## PROBLEM STATEMENT
There is material below. Print exactly the lines starting at the line with "ACT's unit 35." and ending at the line with "- Pool n = 2", ends included, and no others.

## DATA SUPPLIED
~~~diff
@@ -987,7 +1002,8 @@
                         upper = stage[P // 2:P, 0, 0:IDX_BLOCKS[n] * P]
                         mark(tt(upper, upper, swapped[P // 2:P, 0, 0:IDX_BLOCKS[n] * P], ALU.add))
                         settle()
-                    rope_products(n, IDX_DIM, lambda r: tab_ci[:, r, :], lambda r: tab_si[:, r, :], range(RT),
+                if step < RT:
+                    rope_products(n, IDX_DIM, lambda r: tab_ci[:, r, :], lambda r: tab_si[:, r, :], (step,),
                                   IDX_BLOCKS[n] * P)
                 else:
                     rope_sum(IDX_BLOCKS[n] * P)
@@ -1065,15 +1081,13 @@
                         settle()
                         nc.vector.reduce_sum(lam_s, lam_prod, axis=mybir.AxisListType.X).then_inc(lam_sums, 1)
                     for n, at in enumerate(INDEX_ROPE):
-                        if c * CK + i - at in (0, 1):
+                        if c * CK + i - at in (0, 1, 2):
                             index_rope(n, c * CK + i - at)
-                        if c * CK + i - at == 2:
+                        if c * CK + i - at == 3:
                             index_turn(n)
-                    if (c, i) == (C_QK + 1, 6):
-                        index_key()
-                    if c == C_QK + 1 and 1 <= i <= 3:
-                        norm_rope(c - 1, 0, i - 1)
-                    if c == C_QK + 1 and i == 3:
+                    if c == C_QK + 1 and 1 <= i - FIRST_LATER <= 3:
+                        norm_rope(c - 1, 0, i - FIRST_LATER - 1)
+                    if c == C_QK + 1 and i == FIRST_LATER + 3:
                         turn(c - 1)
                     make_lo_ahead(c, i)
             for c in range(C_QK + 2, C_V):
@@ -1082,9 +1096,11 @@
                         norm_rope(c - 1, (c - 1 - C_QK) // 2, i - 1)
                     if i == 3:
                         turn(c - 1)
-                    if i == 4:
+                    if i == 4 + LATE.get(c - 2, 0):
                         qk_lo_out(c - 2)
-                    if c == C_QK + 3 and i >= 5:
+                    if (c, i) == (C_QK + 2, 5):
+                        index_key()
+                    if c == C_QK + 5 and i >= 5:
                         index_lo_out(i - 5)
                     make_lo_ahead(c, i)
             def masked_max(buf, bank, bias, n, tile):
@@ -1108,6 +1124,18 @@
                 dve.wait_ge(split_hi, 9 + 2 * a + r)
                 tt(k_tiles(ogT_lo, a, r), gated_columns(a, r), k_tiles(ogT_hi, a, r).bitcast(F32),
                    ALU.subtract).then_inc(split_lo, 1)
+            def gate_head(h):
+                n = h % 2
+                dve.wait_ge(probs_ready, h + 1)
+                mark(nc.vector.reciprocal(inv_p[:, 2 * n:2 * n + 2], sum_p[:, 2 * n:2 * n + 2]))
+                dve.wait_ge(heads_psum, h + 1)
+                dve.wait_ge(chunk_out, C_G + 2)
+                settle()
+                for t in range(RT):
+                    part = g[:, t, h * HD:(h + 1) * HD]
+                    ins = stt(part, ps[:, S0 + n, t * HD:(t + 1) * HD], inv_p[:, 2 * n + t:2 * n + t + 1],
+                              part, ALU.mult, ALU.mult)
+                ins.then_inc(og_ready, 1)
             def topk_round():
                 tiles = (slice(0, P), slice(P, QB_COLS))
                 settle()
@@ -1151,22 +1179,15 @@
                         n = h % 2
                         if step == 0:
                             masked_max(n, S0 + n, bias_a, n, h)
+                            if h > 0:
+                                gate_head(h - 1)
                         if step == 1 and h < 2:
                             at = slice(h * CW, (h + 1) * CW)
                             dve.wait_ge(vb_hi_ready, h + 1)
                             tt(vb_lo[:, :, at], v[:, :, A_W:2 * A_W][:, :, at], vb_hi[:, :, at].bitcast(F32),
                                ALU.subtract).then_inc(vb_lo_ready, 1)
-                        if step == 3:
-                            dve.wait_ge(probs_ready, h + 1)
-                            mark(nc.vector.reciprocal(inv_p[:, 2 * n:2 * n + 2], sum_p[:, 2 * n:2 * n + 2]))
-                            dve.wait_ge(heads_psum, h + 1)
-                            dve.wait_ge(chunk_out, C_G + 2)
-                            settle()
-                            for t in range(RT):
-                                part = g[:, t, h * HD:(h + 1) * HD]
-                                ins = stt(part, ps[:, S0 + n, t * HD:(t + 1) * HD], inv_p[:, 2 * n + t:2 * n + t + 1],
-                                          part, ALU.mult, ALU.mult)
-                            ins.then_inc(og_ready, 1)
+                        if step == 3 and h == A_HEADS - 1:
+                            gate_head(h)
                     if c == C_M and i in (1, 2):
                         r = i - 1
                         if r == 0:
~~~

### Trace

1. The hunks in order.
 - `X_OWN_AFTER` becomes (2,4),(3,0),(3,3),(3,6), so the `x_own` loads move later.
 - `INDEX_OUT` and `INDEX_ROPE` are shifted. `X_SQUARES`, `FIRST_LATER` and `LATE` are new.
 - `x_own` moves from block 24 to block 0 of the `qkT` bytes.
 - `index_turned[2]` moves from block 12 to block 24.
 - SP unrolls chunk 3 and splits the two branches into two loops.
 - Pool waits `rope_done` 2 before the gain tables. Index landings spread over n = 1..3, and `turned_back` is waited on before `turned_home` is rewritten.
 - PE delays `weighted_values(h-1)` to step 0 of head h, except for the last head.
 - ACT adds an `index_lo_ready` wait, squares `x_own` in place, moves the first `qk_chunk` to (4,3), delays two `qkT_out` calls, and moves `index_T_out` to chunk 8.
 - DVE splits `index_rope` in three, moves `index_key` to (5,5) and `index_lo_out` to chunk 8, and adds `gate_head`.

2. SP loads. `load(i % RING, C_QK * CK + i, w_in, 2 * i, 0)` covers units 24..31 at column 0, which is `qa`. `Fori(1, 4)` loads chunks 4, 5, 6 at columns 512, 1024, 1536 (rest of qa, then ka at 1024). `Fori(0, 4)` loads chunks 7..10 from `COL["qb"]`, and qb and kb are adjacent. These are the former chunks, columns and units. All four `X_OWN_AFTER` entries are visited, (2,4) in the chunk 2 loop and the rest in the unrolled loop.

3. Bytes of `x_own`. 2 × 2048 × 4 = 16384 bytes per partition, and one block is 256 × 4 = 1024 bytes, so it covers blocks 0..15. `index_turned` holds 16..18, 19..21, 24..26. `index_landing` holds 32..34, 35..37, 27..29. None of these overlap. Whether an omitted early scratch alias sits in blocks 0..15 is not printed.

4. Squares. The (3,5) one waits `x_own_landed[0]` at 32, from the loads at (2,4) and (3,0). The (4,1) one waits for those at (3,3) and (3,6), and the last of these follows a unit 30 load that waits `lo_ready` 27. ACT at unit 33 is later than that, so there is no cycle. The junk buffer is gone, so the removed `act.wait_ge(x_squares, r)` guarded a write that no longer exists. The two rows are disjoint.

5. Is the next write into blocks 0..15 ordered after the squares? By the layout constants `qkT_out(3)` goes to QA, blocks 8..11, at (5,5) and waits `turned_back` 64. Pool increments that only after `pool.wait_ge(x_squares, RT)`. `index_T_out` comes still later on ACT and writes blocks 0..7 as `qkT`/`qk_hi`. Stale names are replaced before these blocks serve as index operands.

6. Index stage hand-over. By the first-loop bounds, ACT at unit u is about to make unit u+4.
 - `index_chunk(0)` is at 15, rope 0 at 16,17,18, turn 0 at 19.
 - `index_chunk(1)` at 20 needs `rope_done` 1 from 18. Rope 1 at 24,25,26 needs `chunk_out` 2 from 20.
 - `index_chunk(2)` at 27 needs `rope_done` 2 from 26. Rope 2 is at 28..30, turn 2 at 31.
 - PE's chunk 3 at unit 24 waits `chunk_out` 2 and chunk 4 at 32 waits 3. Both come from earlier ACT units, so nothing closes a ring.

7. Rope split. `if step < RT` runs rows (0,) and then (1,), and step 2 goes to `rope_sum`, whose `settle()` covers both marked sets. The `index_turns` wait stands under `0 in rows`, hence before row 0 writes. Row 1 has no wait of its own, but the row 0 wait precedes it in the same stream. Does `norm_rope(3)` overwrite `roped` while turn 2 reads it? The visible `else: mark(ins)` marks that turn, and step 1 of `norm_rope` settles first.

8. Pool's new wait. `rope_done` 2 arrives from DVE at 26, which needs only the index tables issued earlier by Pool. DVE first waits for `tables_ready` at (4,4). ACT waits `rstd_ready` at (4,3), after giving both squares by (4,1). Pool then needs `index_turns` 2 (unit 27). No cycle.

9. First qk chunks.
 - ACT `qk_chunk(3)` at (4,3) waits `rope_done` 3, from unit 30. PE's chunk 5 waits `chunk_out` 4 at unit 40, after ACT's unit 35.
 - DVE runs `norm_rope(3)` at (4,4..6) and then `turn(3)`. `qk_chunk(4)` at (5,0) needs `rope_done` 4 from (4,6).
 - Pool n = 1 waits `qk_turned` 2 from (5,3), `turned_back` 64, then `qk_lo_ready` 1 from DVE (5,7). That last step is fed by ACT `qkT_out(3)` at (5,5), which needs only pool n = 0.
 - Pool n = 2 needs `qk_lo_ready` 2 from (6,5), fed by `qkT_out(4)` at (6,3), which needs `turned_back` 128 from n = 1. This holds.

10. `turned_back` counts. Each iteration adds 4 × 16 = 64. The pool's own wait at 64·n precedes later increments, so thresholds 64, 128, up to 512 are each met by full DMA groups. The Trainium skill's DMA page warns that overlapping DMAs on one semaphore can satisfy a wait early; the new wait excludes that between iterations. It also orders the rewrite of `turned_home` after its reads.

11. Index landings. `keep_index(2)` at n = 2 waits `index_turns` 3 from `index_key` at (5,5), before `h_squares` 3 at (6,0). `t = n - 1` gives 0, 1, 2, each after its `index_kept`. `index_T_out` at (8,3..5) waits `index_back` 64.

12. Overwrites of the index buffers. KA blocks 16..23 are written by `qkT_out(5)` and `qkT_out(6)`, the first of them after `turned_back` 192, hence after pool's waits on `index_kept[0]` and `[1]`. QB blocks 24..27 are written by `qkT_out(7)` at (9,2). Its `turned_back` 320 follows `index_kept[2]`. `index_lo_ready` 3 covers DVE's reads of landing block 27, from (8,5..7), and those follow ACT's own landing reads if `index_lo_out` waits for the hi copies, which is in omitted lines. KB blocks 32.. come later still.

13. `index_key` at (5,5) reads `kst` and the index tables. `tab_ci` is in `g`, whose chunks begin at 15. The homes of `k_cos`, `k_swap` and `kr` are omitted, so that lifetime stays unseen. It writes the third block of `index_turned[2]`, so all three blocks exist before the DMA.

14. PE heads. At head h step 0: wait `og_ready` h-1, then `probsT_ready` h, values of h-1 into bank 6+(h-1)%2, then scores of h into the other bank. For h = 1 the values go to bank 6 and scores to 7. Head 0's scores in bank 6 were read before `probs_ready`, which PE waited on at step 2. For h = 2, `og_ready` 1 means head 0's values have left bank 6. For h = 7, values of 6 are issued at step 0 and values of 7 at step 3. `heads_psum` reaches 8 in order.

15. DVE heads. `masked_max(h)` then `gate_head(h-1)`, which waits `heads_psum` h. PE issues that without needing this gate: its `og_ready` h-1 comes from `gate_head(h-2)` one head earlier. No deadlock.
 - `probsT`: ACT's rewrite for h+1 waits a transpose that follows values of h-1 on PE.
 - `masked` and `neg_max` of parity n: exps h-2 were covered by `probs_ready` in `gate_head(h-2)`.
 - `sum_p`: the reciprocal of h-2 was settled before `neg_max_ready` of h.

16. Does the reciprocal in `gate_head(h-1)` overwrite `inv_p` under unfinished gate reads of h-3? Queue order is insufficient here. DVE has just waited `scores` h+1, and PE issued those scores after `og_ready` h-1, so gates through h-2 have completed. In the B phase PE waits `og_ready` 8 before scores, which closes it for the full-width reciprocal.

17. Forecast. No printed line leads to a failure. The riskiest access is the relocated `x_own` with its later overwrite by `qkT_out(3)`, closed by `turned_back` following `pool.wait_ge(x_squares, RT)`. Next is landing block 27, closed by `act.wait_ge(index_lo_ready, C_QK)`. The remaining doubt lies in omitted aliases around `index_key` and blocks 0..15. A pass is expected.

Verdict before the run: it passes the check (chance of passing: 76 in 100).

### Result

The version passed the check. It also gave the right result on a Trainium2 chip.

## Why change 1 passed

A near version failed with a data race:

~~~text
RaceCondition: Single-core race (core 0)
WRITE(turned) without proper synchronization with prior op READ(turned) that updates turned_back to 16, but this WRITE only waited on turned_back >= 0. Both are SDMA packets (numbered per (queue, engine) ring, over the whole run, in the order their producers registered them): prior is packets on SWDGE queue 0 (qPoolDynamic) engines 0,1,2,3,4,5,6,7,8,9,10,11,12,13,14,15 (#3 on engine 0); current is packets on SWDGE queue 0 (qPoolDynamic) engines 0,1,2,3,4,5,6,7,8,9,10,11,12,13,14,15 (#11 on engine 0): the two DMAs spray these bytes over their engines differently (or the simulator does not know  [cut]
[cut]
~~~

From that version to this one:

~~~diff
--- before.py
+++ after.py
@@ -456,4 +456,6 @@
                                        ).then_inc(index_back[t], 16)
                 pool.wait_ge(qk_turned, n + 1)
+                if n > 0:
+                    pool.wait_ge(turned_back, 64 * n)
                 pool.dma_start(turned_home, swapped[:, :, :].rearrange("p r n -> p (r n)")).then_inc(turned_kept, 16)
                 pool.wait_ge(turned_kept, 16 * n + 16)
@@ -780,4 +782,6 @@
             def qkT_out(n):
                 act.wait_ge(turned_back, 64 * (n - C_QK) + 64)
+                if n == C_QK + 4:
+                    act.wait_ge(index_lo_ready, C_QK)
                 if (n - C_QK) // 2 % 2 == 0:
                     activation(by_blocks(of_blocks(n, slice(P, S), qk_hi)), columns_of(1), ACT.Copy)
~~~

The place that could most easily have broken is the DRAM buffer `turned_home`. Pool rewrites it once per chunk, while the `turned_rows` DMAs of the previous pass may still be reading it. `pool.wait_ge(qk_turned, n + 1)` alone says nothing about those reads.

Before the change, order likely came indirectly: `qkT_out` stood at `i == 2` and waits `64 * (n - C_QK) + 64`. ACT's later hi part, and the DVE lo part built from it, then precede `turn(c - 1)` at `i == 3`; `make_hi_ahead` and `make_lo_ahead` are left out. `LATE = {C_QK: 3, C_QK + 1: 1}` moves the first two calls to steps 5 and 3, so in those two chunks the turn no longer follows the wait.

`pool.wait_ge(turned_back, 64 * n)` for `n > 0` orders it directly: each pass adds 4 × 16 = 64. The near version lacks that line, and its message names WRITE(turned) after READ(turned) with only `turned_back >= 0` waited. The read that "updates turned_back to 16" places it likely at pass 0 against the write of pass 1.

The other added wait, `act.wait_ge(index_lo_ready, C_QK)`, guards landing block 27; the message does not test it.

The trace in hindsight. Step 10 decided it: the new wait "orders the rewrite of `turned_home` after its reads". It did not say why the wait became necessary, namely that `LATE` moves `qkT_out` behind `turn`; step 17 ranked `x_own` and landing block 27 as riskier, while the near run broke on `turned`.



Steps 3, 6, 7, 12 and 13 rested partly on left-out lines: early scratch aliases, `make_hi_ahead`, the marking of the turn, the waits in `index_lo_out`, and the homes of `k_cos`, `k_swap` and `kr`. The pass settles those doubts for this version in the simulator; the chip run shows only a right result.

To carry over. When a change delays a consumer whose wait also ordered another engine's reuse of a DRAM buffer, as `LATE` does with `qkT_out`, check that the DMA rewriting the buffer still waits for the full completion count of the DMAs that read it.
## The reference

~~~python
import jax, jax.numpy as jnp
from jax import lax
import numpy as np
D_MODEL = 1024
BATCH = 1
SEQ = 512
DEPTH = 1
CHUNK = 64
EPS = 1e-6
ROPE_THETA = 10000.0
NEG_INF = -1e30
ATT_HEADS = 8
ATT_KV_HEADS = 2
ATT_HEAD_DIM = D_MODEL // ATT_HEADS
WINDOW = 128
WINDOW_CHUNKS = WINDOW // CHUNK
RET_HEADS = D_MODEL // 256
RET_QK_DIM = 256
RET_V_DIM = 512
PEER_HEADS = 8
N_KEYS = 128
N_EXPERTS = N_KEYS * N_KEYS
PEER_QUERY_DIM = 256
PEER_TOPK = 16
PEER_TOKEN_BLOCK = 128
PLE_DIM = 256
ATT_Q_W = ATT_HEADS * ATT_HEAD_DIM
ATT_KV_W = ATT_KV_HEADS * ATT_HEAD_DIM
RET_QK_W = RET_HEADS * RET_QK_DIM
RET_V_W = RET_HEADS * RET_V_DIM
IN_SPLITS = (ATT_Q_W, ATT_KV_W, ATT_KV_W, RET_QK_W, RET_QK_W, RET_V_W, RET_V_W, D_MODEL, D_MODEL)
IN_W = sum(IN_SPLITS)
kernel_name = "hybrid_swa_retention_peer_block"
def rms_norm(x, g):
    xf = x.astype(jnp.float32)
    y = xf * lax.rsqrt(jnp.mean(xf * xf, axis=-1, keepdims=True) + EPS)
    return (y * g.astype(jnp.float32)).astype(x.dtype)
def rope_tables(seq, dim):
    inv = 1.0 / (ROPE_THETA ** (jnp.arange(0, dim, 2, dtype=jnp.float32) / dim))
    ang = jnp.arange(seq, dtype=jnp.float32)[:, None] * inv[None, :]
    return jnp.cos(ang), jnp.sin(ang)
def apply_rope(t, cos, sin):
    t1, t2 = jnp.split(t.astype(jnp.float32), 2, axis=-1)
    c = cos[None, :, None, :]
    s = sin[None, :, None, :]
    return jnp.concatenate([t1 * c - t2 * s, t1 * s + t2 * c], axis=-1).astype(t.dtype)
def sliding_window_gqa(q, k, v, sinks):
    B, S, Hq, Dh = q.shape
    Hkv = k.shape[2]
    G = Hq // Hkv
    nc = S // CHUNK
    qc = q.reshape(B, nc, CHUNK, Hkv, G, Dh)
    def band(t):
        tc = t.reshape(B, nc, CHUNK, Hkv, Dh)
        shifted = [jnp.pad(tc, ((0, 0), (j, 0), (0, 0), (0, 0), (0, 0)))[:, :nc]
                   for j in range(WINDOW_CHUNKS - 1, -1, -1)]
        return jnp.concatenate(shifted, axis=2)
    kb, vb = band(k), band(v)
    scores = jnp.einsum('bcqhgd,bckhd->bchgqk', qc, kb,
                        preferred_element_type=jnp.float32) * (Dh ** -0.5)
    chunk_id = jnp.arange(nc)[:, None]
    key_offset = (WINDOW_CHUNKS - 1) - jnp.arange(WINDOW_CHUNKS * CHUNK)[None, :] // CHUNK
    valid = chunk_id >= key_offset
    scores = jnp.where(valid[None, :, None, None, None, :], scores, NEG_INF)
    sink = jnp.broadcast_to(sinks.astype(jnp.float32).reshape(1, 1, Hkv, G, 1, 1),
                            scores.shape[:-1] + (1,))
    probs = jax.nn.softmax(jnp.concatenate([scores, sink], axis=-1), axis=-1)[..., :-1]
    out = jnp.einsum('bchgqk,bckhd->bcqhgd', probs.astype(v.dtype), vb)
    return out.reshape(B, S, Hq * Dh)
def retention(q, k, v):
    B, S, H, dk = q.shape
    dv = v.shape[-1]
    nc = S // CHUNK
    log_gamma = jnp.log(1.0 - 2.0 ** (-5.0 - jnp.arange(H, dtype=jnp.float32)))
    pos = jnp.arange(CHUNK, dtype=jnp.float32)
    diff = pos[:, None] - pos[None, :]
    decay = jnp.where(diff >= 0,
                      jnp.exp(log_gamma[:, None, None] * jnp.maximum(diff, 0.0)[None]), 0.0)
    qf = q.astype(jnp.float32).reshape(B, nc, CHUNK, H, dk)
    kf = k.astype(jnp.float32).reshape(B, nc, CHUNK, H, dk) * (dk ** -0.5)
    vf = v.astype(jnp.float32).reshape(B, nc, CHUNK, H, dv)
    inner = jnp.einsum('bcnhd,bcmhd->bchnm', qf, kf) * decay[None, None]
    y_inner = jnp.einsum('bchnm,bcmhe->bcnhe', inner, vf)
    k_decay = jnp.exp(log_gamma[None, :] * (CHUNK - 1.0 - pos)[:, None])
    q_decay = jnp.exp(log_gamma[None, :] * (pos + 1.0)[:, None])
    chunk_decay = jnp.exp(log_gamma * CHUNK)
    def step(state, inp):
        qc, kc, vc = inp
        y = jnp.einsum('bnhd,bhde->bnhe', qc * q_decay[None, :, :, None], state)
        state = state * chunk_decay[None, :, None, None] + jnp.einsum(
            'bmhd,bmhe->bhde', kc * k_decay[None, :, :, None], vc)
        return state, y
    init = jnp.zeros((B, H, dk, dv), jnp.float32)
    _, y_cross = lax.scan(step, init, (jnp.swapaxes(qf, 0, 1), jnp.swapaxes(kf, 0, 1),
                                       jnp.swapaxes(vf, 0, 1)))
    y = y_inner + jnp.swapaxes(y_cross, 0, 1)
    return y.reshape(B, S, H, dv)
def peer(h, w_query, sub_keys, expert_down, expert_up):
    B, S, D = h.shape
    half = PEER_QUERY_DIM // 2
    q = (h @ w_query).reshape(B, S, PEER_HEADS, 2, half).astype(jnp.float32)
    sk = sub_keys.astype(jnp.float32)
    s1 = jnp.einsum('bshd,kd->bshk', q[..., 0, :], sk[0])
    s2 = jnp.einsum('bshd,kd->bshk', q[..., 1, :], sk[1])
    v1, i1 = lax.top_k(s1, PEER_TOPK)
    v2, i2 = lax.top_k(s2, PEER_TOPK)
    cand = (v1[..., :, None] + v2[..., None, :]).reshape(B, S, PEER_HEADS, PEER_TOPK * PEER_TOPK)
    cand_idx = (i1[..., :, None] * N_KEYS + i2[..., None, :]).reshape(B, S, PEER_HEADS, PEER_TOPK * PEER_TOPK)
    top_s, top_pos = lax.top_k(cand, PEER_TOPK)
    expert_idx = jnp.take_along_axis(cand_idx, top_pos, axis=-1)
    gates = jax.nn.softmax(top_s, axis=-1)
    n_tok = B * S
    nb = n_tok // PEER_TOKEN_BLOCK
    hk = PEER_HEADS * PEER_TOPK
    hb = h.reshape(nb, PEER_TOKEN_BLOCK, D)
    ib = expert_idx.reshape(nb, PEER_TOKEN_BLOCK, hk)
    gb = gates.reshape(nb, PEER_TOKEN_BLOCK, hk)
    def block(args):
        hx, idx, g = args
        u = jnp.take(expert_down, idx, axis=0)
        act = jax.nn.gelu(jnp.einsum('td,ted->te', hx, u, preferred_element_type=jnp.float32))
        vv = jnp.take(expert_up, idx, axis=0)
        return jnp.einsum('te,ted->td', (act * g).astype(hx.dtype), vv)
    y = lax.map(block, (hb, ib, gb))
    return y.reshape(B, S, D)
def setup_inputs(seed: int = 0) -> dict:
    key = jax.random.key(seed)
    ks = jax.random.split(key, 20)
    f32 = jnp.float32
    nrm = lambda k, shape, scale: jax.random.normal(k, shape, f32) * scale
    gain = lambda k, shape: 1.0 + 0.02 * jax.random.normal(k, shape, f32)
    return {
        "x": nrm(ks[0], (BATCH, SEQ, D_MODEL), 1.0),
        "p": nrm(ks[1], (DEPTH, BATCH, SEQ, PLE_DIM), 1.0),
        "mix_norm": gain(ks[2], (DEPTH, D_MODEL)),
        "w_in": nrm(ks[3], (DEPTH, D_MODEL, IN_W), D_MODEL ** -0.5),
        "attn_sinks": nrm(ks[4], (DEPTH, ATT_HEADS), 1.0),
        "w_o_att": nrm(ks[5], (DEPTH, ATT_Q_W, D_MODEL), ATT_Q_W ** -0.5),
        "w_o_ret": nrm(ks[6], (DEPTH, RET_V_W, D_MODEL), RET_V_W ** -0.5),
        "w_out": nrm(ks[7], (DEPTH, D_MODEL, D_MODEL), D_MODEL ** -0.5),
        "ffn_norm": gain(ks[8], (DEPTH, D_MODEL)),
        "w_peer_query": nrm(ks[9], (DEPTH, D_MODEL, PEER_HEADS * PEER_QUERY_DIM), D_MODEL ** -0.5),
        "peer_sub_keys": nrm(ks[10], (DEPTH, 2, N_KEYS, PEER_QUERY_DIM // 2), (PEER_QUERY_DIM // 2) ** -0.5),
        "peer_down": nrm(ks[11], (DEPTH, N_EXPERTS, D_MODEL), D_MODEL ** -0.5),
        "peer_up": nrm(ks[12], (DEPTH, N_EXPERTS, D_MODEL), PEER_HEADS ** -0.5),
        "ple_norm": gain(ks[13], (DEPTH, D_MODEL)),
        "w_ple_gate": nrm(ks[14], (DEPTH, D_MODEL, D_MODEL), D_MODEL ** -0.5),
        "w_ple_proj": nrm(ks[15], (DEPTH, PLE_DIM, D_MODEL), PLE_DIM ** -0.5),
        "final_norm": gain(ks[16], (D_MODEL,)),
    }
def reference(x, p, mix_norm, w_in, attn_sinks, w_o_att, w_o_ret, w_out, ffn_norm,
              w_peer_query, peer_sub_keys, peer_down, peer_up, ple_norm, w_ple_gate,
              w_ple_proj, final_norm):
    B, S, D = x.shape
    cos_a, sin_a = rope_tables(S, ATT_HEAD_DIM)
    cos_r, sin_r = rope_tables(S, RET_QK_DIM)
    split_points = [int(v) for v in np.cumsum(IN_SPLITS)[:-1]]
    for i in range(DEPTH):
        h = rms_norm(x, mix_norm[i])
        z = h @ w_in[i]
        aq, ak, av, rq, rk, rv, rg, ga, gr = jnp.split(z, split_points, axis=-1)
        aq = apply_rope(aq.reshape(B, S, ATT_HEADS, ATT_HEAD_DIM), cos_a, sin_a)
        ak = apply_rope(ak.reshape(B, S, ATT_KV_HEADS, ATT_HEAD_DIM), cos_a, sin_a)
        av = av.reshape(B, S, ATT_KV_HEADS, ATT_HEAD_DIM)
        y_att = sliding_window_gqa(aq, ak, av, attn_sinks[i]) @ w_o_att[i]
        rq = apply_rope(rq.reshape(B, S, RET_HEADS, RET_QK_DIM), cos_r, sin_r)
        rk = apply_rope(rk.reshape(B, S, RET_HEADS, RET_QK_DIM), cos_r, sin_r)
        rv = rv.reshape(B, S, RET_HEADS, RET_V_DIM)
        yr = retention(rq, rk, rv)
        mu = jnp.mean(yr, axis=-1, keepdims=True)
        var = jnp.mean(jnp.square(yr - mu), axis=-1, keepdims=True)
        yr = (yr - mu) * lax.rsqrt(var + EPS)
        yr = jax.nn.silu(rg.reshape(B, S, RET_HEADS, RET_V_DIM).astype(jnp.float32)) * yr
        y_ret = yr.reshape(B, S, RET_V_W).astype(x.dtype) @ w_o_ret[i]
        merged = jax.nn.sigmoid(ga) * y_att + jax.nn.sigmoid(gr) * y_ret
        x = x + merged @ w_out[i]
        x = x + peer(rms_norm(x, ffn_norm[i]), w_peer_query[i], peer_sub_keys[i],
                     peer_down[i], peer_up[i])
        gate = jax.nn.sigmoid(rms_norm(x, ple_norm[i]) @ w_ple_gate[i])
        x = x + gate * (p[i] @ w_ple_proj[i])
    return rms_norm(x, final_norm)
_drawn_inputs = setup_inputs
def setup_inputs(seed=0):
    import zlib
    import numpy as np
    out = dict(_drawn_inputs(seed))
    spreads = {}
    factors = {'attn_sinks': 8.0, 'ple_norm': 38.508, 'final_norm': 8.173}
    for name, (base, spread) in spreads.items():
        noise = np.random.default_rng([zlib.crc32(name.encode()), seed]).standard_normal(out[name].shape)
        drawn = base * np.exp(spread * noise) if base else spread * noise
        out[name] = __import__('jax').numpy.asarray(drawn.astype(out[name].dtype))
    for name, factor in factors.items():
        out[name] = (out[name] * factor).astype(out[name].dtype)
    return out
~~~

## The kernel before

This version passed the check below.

## ANSWER TO THIS PROBLEM
 - ACT `qk_chunk(3)` at (4,3) waits `rope_done` 3, from unit 30. PE's chunk 5 waits `chunk_out` 4 at unit 40, after ACT's unit 35.
 - DVE runs `norm_rope(3)` at (4,4..6) and then `turn(3)`. `qk_chunk(4)` at (5,0) needs `rope_done` 4 from (4,6).
 - Pool n = 1 waits `qk_turned` 2 from (5,3), `turned_back` 64, then `qk_lo_ready` 1 from DVE (5,7). That last step is fed by ACT `qkT_out(3)` at (5,5), which needs only pool n = 0.
 - Pool n = 2 needs `qk_lo_ready` 2 from (6,5), fed by `qkT_out(4)` at (6,3), which needs `turned_back` 128 from n = 1. This holds.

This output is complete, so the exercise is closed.